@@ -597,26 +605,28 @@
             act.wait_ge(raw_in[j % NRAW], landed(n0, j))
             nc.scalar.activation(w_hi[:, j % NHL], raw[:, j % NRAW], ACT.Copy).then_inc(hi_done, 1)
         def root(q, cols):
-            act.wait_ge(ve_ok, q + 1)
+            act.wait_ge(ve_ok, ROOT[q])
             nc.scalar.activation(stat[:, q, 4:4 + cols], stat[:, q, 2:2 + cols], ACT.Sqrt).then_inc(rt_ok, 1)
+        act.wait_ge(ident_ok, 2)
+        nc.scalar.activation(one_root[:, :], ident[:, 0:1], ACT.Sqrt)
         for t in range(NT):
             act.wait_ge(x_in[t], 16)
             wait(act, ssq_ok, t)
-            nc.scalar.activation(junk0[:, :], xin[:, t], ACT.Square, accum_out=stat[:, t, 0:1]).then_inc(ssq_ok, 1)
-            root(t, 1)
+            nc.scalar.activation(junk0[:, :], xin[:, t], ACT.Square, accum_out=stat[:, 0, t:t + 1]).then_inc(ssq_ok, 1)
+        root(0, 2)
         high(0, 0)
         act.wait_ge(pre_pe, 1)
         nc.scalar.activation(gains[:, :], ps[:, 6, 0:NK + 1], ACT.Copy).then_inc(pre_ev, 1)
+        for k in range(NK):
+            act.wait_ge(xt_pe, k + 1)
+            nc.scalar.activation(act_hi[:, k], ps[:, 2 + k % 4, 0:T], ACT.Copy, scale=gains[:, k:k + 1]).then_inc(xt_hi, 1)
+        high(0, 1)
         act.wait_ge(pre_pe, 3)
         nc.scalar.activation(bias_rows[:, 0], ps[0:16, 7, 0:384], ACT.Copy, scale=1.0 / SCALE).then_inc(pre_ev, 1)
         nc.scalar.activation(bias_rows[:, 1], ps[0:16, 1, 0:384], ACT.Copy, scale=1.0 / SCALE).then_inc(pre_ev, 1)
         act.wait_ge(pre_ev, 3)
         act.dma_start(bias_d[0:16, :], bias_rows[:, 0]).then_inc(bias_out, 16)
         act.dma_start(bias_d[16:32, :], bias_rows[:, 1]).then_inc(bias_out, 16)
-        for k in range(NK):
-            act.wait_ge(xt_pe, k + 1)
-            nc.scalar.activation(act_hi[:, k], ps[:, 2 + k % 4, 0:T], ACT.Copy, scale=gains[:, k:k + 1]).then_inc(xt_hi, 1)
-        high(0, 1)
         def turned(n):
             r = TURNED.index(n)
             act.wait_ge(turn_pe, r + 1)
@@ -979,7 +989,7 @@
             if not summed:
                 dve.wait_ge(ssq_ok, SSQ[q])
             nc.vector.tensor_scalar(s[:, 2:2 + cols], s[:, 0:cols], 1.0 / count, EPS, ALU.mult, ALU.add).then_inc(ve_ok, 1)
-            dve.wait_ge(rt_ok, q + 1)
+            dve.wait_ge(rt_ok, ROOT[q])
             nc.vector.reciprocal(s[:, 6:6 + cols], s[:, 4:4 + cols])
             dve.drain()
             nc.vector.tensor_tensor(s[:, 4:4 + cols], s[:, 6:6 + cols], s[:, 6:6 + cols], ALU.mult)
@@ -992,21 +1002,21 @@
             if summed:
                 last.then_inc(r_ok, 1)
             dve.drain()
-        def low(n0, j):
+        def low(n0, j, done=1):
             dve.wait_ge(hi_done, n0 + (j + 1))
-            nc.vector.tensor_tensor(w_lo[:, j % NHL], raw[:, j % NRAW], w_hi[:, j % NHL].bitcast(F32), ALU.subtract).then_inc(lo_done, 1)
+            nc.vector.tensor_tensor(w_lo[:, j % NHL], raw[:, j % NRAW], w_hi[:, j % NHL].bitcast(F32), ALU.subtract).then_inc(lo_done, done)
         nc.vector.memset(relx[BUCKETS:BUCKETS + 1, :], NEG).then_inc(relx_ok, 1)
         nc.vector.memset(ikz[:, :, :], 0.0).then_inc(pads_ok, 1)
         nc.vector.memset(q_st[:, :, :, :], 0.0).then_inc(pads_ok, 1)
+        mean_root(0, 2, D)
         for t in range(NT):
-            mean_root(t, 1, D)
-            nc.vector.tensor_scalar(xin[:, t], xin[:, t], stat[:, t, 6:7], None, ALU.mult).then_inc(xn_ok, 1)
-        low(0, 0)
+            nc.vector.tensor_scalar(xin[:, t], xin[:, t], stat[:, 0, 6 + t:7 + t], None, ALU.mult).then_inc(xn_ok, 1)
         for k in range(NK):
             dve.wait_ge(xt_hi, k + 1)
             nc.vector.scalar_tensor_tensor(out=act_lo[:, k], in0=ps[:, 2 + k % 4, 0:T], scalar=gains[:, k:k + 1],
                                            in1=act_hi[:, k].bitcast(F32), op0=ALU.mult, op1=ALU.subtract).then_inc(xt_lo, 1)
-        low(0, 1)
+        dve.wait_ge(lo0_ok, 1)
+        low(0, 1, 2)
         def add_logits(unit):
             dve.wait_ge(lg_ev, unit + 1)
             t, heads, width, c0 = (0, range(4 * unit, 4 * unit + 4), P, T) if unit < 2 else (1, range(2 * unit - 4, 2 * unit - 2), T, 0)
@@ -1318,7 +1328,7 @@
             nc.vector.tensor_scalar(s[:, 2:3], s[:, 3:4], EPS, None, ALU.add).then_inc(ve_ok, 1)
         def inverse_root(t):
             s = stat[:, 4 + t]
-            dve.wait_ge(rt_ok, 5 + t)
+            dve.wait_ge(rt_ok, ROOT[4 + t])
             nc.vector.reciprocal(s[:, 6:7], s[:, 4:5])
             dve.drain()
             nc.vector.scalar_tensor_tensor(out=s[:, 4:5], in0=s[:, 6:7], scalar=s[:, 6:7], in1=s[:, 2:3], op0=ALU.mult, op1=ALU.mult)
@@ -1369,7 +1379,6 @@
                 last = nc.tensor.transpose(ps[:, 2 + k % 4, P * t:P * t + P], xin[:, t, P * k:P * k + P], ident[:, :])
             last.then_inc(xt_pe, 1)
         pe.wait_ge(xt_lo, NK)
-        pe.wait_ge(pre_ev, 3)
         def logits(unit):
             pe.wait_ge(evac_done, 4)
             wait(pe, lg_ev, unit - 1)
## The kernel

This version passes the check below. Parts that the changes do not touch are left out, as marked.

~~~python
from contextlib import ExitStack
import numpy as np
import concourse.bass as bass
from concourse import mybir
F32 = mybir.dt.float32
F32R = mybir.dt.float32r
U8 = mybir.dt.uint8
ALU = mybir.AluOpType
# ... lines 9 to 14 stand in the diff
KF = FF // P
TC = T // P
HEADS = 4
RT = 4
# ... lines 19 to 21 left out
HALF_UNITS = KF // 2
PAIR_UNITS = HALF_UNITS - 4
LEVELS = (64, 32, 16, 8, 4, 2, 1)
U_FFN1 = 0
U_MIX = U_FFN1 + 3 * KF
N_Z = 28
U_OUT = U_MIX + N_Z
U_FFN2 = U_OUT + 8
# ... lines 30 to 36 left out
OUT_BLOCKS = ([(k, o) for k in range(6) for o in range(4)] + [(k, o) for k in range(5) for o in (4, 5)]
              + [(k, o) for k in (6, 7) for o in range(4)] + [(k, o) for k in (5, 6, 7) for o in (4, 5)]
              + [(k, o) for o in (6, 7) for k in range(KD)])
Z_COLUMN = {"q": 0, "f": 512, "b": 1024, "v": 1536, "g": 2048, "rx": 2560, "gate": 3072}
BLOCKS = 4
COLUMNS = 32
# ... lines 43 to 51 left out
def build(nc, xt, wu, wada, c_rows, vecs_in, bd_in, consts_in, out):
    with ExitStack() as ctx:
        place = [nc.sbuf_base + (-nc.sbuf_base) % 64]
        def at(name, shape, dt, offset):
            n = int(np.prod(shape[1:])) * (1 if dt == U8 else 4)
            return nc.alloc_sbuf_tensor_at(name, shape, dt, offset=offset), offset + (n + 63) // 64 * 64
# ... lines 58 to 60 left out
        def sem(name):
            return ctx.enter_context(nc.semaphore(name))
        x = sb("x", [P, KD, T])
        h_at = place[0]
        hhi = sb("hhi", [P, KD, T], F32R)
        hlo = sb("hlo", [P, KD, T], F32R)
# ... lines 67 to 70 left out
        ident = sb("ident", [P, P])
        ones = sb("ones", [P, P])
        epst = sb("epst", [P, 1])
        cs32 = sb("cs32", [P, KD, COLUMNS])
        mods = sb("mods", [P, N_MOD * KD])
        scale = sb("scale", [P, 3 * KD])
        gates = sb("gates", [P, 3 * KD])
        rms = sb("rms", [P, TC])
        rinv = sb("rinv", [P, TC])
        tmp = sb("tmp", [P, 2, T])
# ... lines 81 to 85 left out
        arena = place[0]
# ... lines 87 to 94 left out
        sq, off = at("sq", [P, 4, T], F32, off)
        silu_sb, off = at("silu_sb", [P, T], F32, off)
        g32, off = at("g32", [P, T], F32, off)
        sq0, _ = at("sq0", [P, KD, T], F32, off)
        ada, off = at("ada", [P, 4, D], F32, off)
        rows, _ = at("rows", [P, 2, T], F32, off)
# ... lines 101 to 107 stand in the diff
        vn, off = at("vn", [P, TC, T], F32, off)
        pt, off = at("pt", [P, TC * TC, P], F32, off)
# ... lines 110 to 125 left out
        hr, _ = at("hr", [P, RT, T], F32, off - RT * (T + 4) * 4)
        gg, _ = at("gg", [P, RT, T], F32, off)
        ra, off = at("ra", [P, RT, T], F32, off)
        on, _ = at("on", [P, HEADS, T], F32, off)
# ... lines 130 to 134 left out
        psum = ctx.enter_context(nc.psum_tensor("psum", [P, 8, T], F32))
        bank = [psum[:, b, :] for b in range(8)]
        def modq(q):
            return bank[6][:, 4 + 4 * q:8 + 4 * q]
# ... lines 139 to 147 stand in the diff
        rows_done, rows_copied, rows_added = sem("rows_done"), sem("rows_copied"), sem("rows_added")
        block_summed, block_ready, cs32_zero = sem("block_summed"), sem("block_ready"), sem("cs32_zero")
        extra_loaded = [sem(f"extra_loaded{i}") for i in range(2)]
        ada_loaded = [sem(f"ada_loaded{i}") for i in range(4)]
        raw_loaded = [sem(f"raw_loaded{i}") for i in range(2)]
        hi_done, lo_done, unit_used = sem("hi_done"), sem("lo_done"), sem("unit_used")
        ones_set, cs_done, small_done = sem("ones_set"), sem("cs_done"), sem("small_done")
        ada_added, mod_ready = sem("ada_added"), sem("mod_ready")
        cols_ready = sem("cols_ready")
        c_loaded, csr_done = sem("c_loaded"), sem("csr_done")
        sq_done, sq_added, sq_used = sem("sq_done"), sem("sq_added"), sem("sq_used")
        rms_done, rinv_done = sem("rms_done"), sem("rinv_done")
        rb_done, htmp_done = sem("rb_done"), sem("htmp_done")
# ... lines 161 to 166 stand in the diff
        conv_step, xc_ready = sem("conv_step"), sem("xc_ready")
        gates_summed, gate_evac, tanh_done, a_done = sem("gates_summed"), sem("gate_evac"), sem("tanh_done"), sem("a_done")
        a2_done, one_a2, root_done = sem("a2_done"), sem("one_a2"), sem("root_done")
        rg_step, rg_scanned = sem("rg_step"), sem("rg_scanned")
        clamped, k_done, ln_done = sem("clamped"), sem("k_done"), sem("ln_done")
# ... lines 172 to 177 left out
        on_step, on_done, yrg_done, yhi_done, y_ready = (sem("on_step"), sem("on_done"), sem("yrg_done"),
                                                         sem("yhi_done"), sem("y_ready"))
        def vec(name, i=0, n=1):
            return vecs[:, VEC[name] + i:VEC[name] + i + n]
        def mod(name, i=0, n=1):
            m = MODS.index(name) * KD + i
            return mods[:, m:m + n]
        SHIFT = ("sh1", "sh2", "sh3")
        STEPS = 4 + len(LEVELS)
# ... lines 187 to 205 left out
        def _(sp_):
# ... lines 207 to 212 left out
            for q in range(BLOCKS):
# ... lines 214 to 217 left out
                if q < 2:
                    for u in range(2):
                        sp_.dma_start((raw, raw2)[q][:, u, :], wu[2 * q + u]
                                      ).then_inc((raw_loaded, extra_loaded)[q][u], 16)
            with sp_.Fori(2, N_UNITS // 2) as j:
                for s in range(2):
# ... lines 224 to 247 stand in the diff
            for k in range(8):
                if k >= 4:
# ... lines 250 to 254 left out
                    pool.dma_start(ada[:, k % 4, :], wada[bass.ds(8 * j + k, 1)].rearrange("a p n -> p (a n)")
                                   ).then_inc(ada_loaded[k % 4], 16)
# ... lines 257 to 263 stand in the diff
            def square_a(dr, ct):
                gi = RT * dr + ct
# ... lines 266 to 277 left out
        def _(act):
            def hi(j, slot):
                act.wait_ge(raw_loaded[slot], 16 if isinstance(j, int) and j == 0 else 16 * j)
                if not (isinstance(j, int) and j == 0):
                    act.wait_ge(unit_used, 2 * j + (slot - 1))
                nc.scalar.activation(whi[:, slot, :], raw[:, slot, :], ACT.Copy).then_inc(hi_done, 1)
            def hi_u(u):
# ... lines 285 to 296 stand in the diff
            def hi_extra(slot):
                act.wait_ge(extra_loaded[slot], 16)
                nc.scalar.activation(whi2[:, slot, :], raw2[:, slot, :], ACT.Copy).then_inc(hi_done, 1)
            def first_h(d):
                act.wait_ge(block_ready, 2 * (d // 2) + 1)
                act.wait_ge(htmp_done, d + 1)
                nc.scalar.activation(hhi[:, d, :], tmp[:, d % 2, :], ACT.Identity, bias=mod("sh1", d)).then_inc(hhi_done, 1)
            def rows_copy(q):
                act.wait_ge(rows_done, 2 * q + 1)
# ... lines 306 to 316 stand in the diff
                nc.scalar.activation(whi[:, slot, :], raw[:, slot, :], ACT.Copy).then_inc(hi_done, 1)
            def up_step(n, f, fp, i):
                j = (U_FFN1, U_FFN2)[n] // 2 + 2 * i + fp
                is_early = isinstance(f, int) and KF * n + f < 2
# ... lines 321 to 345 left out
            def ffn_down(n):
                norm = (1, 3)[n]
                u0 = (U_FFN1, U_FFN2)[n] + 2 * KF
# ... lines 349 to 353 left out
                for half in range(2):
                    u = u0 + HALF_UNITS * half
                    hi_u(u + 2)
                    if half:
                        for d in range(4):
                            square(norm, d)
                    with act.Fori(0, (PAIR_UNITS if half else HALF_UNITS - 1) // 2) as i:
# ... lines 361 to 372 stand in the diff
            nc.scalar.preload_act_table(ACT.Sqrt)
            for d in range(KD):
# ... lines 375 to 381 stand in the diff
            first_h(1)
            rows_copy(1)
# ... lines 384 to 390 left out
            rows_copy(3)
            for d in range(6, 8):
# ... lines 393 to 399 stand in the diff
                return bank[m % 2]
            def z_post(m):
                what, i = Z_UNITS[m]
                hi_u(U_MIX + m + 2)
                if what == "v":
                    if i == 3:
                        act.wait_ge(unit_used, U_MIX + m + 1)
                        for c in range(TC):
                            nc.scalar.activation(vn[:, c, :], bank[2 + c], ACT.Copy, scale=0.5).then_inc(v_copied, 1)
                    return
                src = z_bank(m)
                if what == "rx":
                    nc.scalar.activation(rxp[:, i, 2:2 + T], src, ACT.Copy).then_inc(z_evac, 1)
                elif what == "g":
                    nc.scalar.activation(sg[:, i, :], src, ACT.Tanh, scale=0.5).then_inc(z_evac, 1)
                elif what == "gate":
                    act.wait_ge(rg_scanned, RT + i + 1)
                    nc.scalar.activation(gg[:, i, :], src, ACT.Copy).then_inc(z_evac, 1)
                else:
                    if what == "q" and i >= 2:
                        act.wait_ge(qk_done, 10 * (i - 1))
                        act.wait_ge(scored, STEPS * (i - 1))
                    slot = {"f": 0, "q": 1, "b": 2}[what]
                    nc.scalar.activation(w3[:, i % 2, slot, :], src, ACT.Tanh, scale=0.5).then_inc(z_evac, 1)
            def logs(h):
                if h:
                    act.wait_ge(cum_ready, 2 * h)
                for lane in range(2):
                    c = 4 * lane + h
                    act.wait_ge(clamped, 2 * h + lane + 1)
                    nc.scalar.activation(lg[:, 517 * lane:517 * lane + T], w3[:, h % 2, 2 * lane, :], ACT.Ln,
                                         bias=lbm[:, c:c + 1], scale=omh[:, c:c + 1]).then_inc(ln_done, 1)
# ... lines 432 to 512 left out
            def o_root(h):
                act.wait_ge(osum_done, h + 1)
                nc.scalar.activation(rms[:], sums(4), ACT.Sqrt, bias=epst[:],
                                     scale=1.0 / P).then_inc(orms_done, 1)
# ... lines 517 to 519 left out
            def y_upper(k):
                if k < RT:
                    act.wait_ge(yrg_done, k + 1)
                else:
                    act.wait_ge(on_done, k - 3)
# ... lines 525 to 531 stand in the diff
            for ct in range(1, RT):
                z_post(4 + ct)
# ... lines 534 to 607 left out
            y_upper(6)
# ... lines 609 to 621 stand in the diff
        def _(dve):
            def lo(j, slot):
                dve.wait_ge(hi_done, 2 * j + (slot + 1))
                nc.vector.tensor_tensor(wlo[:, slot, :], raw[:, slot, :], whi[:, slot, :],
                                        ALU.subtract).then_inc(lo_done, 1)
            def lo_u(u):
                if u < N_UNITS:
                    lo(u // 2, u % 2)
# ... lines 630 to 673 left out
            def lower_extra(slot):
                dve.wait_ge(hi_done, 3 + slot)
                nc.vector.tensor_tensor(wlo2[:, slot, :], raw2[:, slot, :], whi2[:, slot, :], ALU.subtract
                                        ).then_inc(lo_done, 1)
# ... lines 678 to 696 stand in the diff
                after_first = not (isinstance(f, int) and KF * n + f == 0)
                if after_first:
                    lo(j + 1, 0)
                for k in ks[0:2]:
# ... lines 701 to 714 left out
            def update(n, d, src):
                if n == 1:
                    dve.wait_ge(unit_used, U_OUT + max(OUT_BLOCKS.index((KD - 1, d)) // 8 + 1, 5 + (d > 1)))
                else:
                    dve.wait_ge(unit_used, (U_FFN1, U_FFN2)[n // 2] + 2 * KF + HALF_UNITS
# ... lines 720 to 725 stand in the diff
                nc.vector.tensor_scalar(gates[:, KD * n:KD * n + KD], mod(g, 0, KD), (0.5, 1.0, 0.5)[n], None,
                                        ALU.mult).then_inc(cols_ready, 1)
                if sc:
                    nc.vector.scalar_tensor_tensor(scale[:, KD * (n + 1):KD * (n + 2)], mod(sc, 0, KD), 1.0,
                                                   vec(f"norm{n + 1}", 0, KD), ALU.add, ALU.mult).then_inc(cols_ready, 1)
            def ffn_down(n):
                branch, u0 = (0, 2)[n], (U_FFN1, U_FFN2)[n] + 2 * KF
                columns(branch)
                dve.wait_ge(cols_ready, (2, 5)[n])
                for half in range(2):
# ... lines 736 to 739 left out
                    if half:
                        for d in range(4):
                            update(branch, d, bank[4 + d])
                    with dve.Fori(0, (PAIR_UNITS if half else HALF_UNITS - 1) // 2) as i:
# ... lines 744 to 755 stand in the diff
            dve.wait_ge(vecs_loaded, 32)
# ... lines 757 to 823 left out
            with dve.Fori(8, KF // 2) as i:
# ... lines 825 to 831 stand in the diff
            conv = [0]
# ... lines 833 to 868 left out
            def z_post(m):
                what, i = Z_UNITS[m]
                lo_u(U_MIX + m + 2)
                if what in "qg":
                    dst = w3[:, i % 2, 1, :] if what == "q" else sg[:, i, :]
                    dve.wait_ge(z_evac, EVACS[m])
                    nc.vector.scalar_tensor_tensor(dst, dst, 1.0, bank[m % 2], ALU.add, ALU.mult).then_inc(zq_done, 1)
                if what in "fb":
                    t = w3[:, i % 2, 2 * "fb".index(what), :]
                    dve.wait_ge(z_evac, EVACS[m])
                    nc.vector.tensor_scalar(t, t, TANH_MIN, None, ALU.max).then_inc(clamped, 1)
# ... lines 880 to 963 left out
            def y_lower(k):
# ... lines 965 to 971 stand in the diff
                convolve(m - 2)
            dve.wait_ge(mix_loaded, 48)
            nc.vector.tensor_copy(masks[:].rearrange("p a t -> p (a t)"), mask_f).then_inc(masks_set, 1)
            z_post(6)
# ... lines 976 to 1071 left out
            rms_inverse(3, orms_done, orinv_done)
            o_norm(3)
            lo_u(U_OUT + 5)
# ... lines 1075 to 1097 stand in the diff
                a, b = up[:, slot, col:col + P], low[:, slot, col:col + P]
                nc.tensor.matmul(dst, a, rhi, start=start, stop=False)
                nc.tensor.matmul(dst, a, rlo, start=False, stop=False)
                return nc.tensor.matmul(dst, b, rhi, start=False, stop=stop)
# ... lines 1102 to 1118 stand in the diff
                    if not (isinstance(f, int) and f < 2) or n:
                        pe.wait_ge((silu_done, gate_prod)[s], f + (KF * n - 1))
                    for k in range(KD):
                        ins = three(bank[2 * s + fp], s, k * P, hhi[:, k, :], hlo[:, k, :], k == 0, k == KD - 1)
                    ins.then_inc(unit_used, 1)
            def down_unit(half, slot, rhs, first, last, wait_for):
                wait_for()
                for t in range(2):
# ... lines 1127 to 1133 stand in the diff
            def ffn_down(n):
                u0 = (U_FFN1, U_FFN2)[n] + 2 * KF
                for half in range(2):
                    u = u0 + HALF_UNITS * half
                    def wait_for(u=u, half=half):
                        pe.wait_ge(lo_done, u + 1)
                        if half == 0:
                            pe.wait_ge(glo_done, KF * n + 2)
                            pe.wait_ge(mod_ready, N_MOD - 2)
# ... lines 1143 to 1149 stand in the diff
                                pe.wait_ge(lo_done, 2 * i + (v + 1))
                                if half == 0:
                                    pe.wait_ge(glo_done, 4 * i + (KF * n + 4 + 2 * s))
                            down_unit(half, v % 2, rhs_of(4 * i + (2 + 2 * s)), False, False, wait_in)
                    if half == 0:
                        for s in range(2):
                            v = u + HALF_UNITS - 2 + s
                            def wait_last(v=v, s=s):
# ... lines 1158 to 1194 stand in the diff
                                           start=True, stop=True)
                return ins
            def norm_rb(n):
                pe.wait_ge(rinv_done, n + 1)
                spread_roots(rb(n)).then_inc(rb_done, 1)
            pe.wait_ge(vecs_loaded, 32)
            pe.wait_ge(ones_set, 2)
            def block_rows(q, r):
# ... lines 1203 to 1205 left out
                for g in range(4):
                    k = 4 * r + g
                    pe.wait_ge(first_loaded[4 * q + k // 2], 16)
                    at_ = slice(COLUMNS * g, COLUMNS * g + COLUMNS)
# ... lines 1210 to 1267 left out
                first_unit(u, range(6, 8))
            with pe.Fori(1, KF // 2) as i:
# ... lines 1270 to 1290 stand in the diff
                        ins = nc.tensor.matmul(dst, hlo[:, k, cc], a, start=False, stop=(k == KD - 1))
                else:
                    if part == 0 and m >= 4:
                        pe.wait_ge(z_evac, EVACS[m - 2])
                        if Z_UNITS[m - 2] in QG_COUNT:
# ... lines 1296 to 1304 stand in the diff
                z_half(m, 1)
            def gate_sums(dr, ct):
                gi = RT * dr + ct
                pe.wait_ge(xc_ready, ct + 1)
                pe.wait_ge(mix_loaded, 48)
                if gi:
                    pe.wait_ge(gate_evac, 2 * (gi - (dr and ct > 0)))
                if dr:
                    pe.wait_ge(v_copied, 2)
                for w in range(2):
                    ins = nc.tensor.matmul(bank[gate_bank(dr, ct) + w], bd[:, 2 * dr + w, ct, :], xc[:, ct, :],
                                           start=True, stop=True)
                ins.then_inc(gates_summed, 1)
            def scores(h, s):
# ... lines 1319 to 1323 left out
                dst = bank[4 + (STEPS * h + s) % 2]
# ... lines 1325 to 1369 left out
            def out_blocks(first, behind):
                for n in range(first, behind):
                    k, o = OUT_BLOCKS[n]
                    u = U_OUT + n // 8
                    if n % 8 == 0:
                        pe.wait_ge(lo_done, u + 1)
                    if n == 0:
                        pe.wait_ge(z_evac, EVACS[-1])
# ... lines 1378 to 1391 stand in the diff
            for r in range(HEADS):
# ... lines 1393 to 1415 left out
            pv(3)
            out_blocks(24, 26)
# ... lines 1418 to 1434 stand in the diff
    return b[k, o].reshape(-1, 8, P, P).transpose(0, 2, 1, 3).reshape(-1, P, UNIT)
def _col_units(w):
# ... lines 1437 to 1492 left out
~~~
········
Task item
For this exercise, work out how many lines in the material include "bass", and give only the number.

Task result
2